━━ DATASET CONTENT
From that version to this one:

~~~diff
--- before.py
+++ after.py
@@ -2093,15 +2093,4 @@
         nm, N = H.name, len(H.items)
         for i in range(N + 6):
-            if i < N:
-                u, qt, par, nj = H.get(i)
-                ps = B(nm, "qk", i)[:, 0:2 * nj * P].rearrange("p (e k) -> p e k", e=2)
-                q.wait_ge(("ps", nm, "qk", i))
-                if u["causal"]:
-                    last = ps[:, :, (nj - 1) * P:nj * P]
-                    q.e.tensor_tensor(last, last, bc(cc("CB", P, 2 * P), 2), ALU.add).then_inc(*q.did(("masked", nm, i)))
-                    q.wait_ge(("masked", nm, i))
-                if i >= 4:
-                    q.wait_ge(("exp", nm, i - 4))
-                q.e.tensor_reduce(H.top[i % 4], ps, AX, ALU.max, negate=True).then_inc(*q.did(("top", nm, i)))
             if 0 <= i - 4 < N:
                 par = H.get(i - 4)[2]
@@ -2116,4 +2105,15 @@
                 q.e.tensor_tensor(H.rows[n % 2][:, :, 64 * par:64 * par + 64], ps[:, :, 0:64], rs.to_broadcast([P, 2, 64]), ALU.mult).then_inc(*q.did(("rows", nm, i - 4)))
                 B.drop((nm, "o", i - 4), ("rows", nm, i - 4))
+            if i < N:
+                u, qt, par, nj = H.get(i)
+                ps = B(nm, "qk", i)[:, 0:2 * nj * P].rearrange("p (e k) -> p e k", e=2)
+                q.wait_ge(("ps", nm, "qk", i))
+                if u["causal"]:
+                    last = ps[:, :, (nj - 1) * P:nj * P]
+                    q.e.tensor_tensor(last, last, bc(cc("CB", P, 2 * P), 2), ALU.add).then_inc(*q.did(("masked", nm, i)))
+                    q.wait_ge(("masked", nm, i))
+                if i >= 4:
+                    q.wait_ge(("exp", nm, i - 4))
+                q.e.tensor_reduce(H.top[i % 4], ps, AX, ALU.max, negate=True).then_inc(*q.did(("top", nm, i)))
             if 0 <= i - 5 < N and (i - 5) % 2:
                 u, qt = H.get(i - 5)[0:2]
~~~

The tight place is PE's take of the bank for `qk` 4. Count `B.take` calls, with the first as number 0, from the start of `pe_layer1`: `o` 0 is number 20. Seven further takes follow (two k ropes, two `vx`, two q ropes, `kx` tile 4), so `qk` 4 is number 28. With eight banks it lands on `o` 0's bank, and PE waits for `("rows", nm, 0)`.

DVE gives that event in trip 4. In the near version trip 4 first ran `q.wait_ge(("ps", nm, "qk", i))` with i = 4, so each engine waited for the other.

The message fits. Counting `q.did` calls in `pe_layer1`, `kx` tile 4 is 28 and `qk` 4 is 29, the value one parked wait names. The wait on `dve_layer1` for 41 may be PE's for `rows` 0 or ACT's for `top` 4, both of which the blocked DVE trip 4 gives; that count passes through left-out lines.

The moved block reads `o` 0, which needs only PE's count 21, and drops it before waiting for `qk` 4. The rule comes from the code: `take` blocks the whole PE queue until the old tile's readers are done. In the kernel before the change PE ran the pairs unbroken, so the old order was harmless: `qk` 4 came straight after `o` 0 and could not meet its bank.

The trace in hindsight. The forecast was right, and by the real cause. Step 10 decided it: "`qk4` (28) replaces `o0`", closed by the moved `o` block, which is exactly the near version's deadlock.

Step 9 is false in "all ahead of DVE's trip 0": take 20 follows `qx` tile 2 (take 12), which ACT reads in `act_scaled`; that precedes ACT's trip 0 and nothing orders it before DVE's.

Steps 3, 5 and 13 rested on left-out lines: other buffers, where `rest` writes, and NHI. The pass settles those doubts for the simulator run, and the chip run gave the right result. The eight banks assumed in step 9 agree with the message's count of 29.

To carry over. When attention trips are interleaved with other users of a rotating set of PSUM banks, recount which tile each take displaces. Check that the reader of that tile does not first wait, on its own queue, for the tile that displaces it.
━━━━
## WORK ITEM
Go through the data above and copy all of it exactly.

## EXPECTED ANSWER
From that version to this one:

~~~diff
--- before.py
+++ after.py
@@ -2093,15 +2093,4 @@
         nm, N = H.name, len(H.items)
         for i in range(N + 6):
-            if i < N:
-                u, qt, par, nj = H.get(i)
-                ps = B(nm, "qk", i)[:, 0:2 * nj * P].rearrange("p (e k) -> p e k", e=2)
-                q.wait_ge(("ps", nm, "qk", i))
-                if u["causal"]:
-                    last = ps[:, :, (nj - 1) * P:nj * P]
-                    q.e.tensor_tensor(last, last, bc(cc("CB", P, 2 * P), 2), ALU.add).then_inc(*q.did(("masked", nm, i)))
-                    q.wait_ge(("masked", nm, i))
-                if i >= 4:
-                    q.wait_ge(("exp", nm, i - 4))
-                q.e.tensor_reduce(H.top[i % 4], ps, AX, ALU.max, negate=True).then_inc(*q.did(("top", nm, i)))
             if 0 <= i - 4 < N:
                 par = H.get(i - 4)[2]
@@ -2116,4 +2105,15 @@
                 q.e.tensor_tensor(H.rows[n % 2][:, :, 64 * par:64 * par + 64], ps[:, :, 0:64], rs.to_broadcast([P, 2, 64]), ALU.mult).then_inc(*q.did(("rows", nm, i - 4)))
                 B.drop((nm, "o", i - 4), ("rows", nm, i - 4))
+            if i < N:
+                u, qt, par, nj = H.get(i)
+                ps = B(nm, "qk", i)[:, 0:2 * nj * P].rearrange("p (e k) -> p e k", e=2)
+                q.wait_ge(("ps", nm, "qk", i))
+                if u["causal"]:
+                    last = ps[:, :, (nj - 1) * P:nj * P]
+                    q.e.tensor_tensor(last, last, bc(cc("CB", P, 2 * P), 2), ALU.add).then_inc(*q.did(("masked", nm, i)))
+                    q.wait_ge(("masked", nm, i))
+                if i >= 4:
+                    q.wait_ge(("exp", nm, i - 4))
+                q.e.tensor_reduce(H.top[i % 4], ps, AX, ALU.max, negate=True).then_inc(*q.did(("top", nm, i)))
             if 0 <= i - 5 < N and (i - 5) % 2:
                 u, qt = H.get(i - 5)[0:2]
~~~

The tight place is PE's take of the bank for `qk` 4. Count `B.take` calls, with the first as number 0, from the start of `pe_layer1`: `o` 0 is number 20. Seven further takes follow (two k ropes, two `vx`, two q ropes, `kx` tile 4), so `qk` 4 is number 28. With eight banks it lands on `o` 0's bank, and PE waits for `("rows", nm, 0)`.

DVE gives that event in trip 4. In the near version trip 4 first ran `q.wait_ge(("ps", nm, "qk", i))` with i = 4, so each engine waited for the other.

The message fits. Counting `q.did` calls in `pe_layer1`, `kx` tile 4 is 28 and `qk` 4 is 29, the value one parked wait names. The wait on `dve_layer1` for 41 may be PE's for `rows` 0 or ACT's for `top` 4, both of which the blocked DVE trip 4 gives; that count passes through left-out lines.

The moved block reads `o` 0, which needs only PE's count 21, and drops it before waiting for `qk` 4. The rule comes from the code: `take` blocks the whole PE queue until the old tile's readers are done. In the kernel before the change PE ran the pairs unbroken, so the old order was harmless: `qk` 4 came straight after `o` 0 and could not meet its bank.

The trace in hindsight. The forecast was right, and by the real cause. Step 10 decided it: "`qk4` (28) replaces `o0`", closed by the moved `o` block, which is exactly the near version's deadlock.

Step 9 is false in "all ahead of DVE's trip 0": take 20 follows `qx` tile 2 (take 12), which ACT reads in `act_scaled`; that precedes ACT's trip 0 and nothing orders it before DVE's.

Steps 3, 5 and 13 rested on left-out lines: other buffers, where `rest` writes, and NHI. The pass settles those doubts for the simulator run, and the chip run gave the right result. The eight banks assumed in step 9 agree with the message's count of 29.

To carry over. When attention trips are interleaved with other users of a rotating set of PSUM banks, recount which tile each take displaces. Check that the reader of that tile does not first wait, on its own queue, for the tile that displaces it.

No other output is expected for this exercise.